_Exercise instructions_
Transcribe exactly the line containing "0:K], a.small[0:R, 2, t:t" and each line after it, through the end of the entries, with nothing before or after.

Recorded data:

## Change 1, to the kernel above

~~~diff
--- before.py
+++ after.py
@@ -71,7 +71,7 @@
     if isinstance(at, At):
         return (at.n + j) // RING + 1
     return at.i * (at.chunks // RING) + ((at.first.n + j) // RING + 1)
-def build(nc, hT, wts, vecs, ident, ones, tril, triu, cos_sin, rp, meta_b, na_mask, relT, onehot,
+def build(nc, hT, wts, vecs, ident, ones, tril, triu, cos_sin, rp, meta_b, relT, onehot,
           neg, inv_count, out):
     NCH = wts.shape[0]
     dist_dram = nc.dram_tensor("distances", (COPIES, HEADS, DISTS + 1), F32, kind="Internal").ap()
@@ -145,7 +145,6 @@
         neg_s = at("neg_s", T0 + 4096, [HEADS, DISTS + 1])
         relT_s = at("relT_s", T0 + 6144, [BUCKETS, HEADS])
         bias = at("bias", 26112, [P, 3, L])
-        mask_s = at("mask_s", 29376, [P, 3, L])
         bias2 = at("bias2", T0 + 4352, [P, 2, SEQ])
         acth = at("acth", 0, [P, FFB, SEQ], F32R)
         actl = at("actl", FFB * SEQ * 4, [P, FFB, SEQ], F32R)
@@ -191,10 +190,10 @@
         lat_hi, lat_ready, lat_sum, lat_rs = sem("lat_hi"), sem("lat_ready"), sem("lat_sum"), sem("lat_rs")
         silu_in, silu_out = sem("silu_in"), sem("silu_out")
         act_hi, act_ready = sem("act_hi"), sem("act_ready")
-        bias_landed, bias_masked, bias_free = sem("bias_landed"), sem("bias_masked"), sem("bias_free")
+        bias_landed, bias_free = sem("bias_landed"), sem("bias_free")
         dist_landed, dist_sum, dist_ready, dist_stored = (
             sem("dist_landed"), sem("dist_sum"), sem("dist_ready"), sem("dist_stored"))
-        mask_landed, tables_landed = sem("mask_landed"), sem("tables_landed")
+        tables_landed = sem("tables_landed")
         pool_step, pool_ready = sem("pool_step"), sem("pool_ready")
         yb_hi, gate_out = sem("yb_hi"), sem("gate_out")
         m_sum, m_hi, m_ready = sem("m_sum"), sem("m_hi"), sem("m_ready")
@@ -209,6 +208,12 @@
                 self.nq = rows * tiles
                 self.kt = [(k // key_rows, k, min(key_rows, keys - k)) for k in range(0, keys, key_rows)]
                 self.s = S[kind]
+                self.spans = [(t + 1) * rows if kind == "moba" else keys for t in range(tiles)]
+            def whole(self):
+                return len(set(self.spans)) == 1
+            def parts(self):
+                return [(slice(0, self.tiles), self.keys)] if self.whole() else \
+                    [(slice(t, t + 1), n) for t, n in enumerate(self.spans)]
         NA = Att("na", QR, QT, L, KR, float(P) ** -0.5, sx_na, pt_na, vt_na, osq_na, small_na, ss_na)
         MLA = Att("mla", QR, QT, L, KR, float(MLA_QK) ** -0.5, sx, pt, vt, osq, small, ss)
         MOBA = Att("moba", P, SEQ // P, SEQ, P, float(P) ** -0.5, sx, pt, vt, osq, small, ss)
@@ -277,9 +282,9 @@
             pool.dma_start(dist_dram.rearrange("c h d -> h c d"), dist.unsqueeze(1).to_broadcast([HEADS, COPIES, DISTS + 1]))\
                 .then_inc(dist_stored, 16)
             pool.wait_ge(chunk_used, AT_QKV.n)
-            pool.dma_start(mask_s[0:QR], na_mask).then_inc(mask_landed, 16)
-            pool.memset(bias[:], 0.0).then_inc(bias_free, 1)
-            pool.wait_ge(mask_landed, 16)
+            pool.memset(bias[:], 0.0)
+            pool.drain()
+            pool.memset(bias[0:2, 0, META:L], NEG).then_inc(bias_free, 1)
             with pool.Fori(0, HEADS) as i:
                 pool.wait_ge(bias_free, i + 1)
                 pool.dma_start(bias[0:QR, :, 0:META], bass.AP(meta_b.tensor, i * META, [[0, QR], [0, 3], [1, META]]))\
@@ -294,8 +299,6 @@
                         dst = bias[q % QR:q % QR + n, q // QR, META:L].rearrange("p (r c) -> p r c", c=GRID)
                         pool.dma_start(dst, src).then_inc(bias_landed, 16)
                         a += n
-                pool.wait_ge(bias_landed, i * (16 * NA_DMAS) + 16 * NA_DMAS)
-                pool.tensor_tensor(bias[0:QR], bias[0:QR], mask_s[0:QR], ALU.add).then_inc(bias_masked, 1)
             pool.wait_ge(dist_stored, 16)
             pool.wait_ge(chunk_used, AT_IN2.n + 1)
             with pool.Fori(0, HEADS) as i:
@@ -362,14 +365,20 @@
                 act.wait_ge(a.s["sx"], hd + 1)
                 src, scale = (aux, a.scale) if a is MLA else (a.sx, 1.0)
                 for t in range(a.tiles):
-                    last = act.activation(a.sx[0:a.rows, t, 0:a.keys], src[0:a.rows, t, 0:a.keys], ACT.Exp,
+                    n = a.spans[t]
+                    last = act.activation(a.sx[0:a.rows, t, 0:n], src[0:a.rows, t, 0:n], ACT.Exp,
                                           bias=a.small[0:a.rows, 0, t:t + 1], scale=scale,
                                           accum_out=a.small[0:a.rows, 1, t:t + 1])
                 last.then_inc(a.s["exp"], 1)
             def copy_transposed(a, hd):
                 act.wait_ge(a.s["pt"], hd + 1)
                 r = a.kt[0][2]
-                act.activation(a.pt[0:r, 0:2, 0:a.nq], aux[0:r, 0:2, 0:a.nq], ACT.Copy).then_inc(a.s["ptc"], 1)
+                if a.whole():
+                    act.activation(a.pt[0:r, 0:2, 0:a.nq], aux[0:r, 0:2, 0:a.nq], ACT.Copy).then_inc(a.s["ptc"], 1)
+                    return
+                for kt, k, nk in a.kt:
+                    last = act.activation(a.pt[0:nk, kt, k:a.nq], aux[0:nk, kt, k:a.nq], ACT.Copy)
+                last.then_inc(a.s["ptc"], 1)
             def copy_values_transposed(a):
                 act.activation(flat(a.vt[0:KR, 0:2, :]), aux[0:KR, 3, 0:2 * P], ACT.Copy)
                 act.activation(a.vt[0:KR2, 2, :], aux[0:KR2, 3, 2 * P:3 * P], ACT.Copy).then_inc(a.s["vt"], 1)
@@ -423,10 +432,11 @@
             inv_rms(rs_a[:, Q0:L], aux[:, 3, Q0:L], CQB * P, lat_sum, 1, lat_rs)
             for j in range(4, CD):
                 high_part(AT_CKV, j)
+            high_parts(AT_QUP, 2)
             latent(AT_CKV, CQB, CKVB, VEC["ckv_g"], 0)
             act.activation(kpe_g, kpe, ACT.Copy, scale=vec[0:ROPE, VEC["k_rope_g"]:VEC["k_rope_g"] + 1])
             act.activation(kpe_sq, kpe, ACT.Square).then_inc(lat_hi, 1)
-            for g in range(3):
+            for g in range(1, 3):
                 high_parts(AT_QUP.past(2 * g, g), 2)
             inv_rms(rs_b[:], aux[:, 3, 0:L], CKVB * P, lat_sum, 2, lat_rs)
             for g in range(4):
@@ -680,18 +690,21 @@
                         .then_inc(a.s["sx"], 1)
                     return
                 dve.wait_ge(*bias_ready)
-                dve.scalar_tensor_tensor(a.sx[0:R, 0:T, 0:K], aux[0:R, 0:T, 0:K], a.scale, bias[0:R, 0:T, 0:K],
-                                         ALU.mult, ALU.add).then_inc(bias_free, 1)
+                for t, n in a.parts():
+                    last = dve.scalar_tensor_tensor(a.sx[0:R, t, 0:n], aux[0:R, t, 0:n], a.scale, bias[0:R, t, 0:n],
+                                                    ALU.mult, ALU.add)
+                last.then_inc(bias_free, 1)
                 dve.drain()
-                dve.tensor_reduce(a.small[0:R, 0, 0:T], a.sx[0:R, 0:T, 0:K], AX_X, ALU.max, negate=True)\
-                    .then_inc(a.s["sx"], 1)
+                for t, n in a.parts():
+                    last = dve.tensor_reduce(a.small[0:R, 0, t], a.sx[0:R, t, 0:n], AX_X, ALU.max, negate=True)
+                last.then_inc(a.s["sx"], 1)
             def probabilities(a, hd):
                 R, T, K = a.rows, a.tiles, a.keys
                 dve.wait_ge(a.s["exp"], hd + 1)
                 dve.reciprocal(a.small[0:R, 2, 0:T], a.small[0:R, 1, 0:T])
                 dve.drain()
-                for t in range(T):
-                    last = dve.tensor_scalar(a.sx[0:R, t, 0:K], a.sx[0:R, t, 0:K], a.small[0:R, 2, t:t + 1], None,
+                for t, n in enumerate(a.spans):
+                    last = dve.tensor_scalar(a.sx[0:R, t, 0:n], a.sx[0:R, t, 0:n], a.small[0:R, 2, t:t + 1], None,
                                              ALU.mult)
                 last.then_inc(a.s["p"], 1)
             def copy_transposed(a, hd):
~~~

_Expected answer_
-                    last = dve.tensor_scalar(a.sx[0:R, t, 0:K], a.sx[0:R, t, 0:K], a.small[0:R, 2, t:t + 1], None,
+                for t, n in enumerate(a.spans):
+                    last = dve.tensor_scalar(a.sx[0:R, t, 0:n], a.sx[0:R, t, 0:n], a.small[0:R, 2, t:t + 1], None,
                                              ALU.mult)
                 last.then_inc(a.s["p"], 1)
             def copy_transposed(a, hd):
~~~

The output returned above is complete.